Source records:
---------------
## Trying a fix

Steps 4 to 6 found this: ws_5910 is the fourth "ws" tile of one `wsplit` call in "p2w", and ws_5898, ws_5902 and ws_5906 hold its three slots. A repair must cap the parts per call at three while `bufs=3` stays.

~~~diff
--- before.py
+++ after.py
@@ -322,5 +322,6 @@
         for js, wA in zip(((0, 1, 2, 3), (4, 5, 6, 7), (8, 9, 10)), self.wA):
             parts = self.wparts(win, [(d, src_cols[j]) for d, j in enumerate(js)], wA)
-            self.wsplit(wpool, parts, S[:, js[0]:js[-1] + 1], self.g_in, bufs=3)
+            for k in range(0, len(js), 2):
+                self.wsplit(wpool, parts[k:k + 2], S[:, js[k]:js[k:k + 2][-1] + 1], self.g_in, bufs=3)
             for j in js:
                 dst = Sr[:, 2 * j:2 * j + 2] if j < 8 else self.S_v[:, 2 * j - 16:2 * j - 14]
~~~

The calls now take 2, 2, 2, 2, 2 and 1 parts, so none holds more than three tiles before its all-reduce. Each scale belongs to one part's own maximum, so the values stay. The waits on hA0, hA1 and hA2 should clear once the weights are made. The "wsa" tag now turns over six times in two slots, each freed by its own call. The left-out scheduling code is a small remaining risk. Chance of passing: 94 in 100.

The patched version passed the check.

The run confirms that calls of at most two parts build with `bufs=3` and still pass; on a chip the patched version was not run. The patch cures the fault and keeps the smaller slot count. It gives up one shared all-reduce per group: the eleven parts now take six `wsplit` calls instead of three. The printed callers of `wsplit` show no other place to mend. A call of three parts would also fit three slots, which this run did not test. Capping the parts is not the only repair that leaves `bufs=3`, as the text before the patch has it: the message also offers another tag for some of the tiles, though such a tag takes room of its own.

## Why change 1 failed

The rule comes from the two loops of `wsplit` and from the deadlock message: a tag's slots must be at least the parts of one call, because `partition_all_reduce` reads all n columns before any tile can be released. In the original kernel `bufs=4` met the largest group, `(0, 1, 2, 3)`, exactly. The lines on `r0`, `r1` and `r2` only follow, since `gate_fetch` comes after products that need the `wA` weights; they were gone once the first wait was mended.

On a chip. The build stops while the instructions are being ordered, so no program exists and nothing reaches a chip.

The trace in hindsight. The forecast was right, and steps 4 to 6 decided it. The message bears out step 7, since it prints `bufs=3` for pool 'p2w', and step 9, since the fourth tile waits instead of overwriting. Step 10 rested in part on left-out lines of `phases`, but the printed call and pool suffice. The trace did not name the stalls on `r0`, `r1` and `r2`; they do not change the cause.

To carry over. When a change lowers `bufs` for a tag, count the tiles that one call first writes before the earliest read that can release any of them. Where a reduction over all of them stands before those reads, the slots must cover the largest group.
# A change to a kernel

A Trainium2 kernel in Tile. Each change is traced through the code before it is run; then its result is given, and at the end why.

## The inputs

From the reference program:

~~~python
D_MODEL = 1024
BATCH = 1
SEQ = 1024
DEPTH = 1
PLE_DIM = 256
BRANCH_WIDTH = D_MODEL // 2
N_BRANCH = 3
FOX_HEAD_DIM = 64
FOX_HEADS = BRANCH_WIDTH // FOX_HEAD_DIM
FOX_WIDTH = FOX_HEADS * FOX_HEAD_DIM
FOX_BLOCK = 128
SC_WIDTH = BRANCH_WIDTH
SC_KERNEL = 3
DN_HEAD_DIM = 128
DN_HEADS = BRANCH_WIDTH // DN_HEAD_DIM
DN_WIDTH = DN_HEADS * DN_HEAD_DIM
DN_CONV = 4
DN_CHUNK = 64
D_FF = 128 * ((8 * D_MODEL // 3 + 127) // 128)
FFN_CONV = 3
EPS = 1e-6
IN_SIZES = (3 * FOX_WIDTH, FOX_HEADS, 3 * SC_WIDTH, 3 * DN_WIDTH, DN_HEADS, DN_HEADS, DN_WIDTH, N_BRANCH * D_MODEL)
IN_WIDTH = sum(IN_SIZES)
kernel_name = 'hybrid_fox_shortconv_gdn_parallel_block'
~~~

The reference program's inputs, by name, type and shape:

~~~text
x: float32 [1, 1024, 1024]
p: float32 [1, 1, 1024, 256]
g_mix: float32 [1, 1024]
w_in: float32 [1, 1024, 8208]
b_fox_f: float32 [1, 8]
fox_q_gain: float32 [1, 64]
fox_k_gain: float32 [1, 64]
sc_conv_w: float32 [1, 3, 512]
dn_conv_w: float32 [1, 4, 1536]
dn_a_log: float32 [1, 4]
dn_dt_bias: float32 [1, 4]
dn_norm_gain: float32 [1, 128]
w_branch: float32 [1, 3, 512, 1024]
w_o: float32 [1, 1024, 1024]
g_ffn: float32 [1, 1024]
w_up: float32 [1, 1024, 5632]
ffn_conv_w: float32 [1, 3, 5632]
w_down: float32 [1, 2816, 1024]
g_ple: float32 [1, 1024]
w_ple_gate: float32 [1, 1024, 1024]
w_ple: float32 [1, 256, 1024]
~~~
---------------
# PROBLEM STATEMENT
Up to and including the line with "2][-1] + 1], self.g_in, bufs=3)", output each line of the entries above exactly, starting from the first.

# WRITTEN SOLUTION
## Trying a fix

Steps 4 to 6 found this: ws_5910 is the fourth "ws" tile of one `wsplit` call in "p2w", and ws_5898, ws_5902 and ws_5906 hold its three slots. A repair must cap the parts per call at three while `bufs=3` stays.

~~~diff
--- before.py
+++ after.py
@@ -322,5 +322,6 @@
         for js, wA in zip(((0, 1, 2, 3), (4, 5, 6, 7), (8, 9, 10)), self.wA):
             parts = self.wparts(win, [(d, src_cols[j]) for d, j in enumerate(js)], wA)
-            self.wsplit(wpool, parts, S[:, js[0]:js[-1] + 1], self.g_in, bufs=3)
+            for k in range(0, len(js), 2):
+                self.wsplit(wpool, parts[k:k + 2], S[:, js[k]:js[k:k + 2][-1] + 1], self.g_in, bufs=3)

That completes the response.